◆ Task statement: Each line from the start of the records through the line containing "empty pop arises." is to be transcribed exactly, and no other line is to be included.

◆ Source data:
^^^^

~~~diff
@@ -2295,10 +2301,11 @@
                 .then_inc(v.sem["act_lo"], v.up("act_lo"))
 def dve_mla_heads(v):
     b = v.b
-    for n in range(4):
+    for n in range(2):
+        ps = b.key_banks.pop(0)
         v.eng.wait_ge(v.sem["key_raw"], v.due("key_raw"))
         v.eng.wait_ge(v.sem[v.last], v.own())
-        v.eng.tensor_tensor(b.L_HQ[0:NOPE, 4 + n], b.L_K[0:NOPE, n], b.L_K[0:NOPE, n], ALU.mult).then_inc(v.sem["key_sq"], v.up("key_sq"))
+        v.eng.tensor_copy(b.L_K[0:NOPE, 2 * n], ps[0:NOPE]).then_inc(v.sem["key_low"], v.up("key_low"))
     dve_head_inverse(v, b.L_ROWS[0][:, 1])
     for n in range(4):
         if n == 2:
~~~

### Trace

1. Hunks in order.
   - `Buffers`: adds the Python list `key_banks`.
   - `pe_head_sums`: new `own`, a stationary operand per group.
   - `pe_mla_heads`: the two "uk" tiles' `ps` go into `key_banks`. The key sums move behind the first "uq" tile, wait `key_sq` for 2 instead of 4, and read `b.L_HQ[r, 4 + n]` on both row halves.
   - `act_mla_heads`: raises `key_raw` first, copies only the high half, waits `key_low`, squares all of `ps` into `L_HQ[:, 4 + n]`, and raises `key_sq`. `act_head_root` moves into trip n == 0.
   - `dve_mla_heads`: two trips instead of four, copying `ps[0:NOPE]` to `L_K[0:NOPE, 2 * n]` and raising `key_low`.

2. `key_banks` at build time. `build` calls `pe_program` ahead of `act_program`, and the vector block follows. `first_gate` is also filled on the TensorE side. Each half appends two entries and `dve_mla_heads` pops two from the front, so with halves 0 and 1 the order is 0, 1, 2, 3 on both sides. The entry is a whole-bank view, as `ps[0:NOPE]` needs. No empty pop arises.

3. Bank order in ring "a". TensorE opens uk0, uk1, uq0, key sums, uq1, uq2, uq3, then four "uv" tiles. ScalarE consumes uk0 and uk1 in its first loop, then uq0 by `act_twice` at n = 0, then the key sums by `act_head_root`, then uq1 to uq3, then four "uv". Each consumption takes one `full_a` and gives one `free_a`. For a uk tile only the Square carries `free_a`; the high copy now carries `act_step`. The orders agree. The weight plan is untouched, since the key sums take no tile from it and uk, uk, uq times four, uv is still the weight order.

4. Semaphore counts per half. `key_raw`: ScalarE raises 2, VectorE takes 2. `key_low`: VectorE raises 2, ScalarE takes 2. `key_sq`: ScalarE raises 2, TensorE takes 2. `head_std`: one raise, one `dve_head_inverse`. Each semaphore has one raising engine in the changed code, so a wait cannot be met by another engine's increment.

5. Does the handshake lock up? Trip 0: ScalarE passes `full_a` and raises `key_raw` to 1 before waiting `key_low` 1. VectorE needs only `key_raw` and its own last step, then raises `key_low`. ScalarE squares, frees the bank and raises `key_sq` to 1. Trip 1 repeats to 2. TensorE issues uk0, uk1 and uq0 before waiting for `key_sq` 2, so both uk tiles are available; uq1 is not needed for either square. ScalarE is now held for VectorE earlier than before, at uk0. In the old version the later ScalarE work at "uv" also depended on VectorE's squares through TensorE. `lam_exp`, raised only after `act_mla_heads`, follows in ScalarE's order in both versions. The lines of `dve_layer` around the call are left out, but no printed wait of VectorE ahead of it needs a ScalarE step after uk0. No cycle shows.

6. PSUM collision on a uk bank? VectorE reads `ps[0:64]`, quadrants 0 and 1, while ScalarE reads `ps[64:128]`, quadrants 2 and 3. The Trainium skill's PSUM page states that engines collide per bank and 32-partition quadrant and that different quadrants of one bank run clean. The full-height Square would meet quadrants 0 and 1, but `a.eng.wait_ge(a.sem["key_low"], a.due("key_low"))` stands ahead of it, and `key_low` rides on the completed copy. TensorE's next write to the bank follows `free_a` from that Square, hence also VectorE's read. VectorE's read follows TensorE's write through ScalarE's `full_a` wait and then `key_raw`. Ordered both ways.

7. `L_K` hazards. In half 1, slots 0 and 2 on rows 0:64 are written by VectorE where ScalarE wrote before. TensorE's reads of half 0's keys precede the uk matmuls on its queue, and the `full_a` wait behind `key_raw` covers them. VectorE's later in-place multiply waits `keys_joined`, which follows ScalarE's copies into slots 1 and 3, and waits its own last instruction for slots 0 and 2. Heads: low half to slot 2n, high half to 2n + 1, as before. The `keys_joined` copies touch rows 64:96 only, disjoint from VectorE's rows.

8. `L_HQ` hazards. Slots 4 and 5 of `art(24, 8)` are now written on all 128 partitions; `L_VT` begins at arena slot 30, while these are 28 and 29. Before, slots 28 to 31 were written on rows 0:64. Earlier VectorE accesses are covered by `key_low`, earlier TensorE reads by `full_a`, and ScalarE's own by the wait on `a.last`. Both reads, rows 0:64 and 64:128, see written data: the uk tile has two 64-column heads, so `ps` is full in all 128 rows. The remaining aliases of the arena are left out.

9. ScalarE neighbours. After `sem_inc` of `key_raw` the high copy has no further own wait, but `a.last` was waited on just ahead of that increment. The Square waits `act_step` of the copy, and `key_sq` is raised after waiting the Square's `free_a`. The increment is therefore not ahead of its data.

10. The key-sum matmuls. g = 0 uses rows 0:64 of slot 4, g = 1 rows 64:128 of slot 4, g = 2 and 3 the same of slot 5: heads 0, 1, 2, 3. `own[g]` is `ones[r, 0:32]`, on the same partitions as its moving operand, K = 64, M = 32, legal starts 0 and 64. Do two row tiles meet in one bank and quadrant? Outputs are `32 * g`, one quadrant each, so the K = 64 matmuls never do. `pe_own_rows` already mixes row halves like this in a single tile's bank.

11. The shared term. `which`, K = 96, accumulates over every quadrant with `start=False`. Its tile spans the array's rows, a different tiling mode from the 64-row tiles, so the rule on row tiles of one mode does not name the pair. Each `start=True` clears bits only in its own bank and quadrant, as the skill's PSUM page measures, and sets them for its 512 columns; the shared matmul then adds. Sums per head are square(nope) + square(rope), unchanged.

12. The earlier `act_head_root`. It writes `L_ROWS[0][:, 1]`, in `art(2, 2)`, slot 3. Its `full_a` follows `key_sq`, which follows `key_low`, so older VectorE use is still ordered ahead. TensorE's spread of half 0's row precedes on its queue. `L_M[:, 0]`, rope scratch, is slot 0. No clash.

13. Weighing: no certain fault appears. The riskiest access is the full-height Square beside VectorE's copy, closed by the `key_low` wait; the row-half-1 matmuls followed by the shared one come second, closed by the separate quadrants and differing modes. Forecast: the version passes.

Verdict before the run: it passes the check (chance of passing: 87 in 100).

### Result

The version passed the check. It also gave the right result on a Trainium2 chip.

^^^^

◆ Expected answer:
~~~diff
@@ -2295,10 +2301,11 @@
                 .then_inc(v.sem["act_lo"], v.up("act_lo"))
 def dve_mla_heads(v):
     b = v.b
-    for n in range(4):
+    for n in range(2):
+        ps = b.key_banks.pop(0)
         v.eng.wait_ge(v.sem["key_raw"], v.due("key_raw"))
         v.eng.wait_ge(v.sem[v.last], v.own())
-        v.eng.tensor_tensor(b.L_HQ[0:NOPE, 4 + n], b.L_K[0:NOPE, n], b.L_K[0:NOPE, n], ALU.mult).then_inc(v.sem["key_sq"], v.up("key_sq"))
+        v.eng.tensor_copy(b.L_K[0:NOPE, 2 * n], ps[0:NOPE]).then_inc(v.sem["key_low"], v.up("key_low"))
     dve_head_inverse(v, b.L_ROWS[0][:, 1])
     for n in range(4):
         if n == 2:
~~~

### Trace

1. Hunks in order.
   - `Buffers`: adds the Python list `key_banks`.
   - `pe_head_sums`: new `own`, a stationary operand per group.
   - `pe_mla_heads`: the two "uk" tiles' `ps` go into `key_banks`. The key sums move behind the first "uq" tile, wait `key_sq` for 2 instead of 4, and read `b.L_HQ[r, 4 + n]` on both row halves.
   - `act_mla_heads`: raises `key_raw` first, copies only the high half, waits `key_low`, squares all of `ps` into `L_HQ[:, 4 + n]`, and raises `key_sq`. `act_head_root` moves into trip n == 0.
   - `dve_mla_heads`: two trips instead of four, copying `ps[0:NOPE]` to `L_K[0:NOPE, 2 * n]` and raising `key_low`.

2. `key_banks` at build time. `build` calls `pe_program` ahead of `act_program`, and the vector block follows. `first_gate` is also filled on the TensorE side. Each half appends two entries and `dve_mla_heads` pops two from the front, so with halves 0 and 1 the order is 0, 1, 2, 3 on both sides. The entry is a whole-bank view, as `ps[0:NOPE]` needs. No empty pop arises.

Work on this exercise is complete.